* _What this task involves_:
Beneath this instruction is a block of data; output from it exactly the lines that run from the one containing "## Change 2, on top of change 1" through the one containing "-622,8 +620,8 @@", inclusive.

[Dataset records]
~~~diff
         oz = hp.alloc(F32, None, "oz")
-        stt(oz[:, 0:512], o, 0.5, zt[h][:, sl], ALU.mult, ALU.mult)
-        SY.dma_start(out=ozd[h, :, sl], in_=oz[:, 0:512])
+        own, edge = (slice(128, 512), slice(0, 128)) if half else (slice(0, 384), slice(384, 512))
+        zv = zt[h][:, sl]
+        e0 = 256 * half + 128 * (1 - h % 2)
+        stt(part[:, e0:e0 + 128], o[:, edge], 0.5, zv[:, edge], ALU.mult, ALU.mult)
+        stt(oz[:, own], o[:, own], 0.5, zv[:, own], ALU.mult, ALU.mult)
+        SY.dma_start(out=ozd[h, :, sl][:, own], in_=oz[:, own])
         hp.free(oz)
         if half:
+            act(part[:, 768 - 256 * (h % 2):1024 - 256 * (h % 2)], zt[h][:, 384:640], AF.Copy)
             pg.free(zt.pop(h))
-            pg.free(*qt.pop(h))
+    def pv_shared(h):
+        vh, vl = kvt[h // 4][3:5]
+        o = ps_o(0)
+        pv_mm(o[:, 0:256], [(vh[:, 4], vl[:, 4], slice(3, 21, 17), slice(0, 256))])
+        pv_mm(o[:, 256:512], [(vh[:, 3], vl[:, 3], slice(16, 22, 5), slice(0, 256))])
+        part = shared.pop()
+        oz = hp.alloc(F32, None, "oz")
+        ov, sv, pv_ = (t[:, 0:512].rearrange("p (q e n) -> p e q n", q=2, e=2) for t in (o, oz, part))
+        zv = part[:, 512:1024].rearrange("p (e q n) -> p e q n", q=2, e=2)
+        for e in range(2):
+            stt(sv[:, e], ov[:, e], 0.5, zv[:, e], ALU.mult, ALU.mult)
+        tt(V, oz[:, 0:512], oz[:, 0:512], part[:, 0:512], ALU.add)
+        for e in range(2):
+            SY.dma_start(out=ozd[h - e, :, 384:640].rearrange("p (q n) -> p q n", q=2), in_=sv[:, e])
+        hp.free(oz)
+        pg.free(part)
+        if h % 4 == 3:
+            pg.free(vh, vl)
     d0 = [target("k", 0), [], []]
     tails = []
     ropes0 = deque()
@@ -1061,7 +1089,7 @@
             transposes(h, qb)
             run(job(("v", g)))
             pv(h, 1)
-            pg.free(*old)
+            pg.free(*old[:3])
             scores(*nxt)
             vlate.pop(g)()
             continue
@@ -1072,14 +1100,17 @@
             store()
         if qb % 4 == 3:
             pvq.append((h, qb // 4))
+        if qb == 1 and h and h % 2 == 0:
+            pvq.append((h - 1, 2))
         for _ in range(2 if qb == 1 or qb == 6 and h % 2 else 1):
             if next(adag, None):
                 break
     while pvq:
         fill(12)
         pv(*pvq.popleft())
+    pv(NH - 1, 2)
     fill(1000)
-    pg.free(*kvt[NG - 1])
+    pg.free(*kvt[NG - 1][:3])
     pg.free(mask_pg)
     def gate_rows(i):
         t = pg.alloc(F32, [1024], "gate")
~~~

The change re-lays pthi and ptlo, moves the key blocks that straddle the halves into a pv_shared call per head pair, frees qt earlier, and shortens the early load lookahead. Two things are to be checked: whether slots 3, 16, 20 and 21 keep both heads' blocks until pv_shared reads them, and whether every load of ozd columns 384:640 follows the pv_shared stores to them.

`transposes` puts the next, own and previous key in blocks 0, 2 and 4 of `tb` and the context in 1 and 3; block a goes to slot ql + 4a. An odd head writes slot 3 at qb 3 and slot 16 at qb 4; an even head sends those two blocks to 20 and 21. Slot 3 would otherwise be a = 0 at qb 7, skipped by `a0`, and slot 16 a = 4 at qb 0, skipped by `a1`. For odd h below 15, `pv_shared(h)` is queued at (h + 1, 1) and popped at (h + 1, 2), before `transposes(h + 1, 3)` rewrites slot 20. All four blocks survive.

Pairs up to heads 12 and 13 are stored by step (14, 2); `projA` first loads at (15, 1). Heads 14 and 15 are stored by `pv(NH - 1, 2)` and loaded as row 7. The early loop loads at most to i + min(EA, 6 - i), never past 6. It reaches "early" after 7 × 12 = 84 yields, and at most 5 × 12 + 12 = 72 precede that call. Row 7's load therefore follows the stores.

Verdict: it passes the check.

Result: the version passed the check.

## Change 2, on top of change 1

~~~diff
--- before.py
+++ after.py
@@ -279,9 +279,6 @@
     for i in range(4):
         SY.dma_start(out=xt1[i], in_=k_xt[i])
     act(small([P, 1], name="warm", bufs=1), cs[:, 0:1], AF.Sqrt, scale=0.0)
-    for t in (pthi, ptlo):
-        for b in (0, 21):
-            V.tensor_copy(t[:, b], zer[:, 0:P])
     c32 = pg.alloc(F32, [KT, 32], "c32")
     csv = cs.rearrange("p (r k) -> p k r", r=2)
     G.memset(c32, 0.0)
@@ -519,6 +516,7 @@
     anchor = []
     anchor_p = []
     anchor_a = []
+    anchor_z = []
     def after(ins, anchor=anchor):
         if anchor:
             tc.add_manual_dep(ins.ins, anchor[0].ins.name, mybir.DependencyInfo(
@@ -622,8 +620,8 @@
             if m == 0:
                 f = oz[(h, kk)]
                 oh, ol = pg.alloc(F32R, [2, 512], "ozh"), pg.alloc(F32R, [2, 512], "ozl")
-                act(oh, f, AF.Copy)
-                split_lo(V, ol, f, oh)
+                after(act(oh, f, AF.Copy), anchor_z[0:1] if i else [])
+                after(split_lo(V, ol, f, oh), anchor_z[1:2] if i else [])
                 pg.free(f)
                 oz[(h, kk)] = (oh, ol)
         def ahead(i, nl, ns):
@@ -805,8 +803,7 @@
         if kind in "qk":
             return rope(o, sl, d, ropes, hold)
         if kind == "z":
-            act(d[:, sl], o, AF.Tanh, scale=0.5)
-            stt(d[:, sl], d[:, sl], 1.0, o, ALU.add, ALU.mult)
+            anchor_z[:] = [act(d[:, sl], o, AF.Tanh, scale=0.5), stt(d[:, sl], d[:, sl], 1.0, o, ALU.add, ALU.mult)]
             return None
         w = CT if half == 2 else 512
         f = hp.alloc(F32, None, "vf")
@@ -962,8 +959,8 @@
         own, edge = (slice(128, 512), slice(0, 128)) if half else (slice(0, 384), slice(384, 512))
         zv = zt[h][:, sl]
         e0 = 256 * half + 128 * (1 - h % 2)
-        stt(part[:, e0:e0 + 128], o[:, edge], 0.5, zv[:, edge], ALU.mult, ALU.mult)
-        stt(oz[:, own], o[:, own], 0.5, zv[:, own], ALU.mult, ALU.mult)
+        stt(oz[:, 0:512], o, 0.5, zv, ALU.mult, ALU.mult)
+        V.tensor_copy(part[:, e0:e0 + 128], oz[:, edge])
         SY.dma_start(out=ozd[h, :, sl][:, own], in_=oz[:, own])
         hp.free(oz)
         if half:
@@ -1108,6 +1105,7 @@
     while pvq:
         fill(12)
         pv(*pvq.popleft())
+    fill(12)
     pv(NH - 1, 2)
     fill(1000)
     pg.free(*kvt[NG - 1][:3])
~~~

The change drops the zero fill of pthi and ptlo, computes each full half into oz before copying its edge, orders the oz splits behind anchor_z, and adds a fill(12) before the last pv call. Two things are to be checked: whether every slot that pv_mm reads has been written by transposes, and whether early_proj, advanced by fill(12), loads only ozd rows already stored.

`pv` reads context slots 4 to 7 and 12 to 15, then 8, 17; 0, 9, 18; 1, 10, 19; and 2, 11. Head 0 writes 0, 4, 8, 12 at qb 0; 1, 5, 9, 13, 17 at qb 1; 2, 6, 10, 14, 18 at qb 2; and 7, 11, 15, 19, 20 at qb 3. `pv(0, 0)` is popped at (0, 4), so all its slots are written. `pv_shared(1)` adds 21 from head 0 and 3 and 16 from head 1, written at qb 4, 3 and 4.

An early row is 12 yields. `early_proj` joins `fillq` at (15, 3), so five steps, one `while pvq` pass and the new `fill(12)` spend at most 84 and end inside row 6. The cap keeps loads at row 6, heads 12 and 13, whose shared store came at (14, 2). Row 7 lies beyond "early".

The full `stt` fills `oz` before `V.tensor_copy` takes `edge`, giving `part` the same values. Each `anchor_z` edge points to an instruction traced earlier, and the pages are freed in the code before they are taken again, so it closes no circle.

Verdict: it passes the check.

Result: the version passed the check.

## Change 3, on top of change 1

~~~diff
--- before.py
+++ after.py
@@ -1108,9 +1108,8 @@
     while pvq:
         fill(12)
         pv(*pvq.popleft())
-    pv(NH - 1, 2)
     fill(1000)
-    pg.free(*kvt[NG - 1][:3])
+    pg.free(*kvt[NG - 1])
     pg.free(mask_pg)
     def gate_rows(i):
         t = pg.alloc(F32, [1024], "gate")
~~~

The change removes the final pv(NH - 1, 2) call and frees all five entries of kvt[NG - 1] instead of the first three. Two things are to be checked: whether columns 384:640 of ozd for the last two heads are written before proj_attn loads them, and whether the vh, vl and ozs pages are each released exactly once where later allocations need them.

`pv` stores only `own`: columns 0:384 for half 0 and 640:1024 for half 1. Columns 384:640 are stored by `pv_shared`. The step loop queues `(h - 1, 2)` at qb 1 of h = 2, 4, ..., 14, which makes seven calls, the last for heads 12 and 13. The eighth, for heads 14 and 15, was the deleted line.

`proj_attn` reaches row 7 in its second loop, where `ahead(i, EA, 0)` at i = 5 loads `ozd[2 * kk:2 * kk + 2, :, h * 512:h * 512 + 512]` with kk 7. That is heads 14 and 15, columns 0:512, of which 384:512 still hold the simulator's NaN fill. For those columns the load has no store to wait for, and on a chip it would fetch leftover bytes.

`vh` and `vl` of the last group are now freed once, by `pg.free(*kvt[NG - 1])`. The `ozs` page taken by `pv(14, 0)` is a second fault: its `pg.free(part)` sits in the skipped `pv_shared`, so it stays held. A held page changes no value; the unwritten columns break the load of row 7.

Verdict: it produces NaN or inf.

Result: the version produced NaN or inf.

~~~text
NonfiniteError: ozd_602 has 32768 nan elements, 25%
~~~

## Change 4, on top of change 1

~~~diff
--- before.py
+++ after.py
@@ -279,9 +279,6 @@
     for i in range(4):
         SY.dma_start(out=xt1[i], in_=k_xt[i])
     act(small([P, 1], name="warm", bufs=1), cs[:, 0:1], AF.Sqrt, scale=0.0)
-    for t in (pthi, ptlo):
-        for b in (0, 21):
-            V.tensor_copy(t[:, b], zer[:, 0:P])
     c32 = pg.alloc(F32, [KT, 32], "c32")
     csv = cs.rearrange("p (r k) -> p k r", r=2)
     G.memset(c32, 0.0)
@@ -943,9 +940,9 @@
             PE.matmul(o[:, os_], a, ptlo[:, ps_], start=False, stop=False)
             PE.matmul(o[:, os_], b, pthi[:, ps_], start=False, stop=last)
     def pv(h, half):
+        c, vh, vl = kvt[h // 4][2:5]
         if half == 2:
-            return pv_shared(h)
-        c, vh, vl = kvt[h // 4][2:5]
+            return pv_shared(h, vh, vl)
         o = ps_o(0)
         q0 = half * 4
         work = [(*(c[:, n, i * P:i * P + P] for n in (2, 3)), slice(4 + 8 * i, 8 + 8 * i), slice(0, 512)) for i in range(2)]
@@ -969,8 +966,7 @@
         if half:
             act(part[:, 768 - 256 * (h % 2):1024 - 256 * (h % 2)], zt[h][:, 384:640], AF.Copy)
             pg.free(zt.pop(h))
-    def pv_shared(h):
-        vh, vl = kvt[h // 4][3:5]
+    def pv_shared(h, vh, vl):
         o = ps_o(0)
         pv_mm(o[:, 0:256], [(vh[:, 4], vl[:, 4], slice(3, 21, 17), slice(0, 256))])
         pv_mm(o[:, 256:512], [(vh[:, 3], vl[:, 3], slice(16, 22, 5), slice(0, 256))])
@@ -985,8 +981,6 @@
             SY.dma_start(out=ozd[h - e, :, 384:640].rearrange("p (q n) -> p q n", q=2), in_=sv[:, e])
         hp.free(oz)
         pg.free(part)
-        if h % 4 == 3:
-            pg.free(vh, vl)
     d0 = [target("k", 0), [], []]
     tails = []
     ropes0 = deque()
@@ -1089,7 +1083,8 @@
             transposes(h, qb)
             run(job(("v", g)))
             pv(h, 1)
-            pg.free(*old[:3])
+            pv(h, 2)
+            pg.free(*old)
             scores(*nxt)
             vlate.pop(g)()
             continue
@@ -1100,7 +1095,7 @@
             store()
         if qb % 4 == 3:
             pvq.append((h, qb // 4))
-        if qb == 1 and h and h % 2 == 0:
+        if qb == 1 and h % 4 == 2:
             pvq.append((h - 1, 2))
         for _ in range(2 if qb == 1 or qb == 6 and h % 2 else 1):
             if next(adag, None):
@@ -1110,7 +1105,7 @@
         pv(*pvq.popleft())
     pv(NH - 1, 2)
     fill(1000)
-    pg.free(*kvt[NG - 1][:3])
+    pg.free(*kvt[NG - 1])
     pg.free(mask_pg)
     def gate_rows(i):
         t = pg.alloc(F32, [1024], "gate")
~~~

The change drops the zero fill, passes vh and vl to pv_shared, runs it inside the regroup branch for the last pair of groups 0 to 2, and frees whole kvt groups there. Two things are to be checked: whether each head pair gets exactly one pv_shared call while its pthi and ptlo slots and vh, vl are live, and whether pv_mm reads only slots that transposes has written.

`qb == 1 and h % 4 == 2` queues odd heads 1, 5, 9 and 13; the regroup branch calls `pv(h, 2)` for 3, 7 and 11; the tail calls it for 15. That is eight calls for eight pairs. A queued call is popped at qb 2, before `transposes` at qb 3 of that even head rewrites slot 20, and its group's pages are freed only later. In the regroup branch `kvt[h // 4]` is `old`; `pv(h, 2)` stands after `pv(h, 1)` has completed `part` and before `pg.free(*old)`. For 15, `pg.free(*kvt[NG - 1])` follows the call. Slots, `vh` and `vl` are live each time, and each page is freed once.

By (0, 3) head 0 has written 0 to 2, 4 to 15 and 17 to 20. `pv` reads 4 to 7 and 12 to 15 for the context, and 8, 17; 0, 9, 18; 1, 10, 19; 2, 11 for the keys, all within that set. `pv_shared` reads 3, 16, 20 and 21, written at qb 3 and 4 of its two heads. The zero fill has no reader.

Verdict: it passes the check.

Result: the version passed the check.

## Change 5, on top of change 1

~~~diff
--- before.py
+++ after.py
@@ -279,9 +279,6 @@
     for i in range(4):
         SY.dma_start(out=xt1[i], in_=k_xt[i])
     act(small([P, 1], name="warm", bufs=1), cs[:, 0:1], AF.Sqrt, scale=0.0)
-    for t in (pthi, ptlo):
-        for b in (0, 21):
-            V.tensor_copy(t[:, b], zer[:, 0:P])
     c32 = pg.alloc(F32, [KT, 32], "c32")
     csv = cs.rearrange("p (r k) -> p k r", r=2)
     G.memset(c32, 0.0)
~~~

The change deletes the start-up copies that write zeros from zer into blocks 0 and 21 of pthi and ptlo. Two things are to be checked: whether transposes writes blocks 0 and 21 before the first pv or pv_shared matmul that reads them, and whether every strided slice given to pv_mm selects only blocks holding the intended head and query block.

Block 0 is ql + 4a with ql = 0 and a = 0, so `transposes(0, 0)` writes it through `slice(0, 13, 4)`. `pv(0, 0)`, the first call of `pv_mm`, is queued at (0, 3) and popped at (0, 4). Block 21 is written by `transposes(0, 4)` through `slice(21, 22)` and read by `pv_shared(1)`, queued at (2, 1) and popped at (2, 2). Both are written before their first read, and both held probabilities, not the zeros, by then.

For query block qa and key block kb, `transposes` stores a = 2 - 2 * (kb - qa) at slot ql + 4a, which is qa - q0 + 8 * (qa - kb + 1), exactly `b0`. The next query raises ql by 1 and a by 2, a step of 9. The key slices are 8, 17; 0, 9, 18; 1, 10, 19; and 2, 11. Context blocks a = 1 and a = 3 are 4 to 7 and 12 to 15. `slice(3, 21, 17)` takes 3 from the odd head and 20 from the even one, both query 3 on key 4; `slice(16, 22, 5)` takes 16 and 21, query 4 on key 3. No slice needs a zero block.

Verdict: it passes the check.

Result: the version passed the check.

* _Task answer_:
## Change 2, on top of change 1

~~~diff
--- before.py
+++ after.py
@@ -279,9 +279,6 @@
     for i in range(4):
         SY.dma_start(out=xt1[i], in_=k_xt[i])
     act(small([P, 1], name="warm", bufs=1), cs[:, 0:1], AF.Sqrt, scale=0.0)
-    for t in (pthi, ptlo):
-        for b in (0, 21):
-            V.tensor_copy(t[:, b], zer[:, 0:P])
     c32 = pg.alloc(F32, [KT, 32], "c32")
     csv = cs.rearrange("p (r k) -> p k r", r=2)
     G.memset(c32, 0.0)
@@ -519,6 +516,7 @@
     anchor = []
     anchor_p = []
     anchor_a = []
+    anchor_z = []
     def after(ins, anchor=anchor):
         if anchor:
             tc.add_manual_dep(ins.ins, anchor[0].ins.name, mybir.DependencyInfo(
@@ -622,8 +620,8 @@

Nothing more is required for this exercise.